■ **YOUR GOAL**
Could you reproduce, exactly and alone, the lines running from the one with "mm = pe_mm(bank[u][SLOT" to the end of the data below?

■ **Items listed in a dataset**
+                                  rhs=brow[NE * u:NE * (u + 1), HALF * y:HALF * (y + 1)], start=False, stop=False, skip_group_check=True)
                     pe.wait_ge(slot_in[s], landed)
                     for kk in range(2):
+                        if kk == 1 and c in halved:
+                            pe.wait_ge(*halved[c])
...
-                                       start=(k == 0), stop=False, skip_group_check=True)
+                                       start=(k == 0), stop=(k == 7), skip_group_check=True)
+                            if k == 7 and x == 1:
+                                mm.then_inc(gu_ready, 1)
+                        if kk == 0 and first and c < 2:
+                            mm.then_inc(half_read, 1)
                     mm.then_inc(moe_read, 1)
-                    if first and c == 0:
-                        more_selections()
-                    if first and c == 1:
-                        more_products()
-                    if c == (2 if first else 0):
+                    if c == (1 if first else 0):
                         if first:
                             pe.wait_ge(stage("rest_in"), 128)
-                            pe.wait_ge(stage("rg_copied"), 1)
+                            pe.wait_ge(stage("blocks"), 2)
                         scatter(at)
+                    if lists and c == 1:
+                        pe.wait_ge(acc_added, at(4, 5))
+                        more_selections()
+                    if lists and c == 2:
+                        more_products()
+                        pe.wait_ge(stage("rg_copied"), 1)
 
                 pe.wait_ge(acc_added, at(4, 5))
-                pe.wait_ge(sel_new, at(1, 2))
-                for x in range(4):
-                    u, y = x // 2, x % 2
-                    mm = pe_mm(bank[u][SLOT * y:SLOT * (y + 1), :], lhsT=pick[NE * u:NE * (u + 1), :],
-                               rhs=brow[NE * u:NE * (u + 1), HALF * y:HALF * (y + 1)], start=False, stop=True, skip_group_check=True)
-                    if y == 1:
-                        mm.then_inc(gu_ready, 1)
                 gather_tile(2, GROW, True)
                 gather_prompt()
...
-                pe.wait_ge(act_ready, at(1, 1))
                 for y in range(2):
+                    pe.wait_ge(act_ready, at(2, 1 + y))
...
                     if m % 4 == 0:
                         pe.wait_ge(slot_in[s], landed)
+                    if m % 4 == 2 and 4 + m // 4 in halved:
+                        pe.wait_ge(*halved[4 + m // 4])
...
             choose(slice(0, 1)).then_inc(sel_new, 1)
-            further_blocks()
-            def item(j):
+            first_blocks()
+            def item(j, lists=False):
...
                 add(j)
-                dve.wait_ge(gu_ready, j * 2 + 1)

■ **ANSWER**
-                    mm = pe_mm(bank[u][SLOT * y:SLOT * (y + 1), :], lhsT=pick[NE * u:NE * (u + 1), :],
-                               rhs=brow[NE * u:NE * (u + 1), HALF * y:HALF * (y + 1)], start=False, stop=True, skip_group_check=True)
-                    if y == 1:
-                        mm.then_inc(gu_ready, 1)
                 gather_tile(2, GROW, True)
                 gather_prompt()
...
-                pe.wait_ge(act_ready, at(1, 1))
                 for y in range(2):
+                    pe.wait_ge(act_ready, at(2, 1 + y))
...
                     if m % 4 == 0:
                         pe.wait_ge(slot_in[s], landed)
+                    if m % 4 == 2 and 4 + m // 4 in halved:
+                        pe.wait_ge(*halved[4 + m // 4])
...
             choose(slice(0, 1)).then_inc(sel_new, 1)
-            further_blocks()
-            def item(j):
+            first_blocks()
+            def item(j, lists=False):
...
                 add(j)
-                dve.wait_ge(gu_ready, j * 2 + 1)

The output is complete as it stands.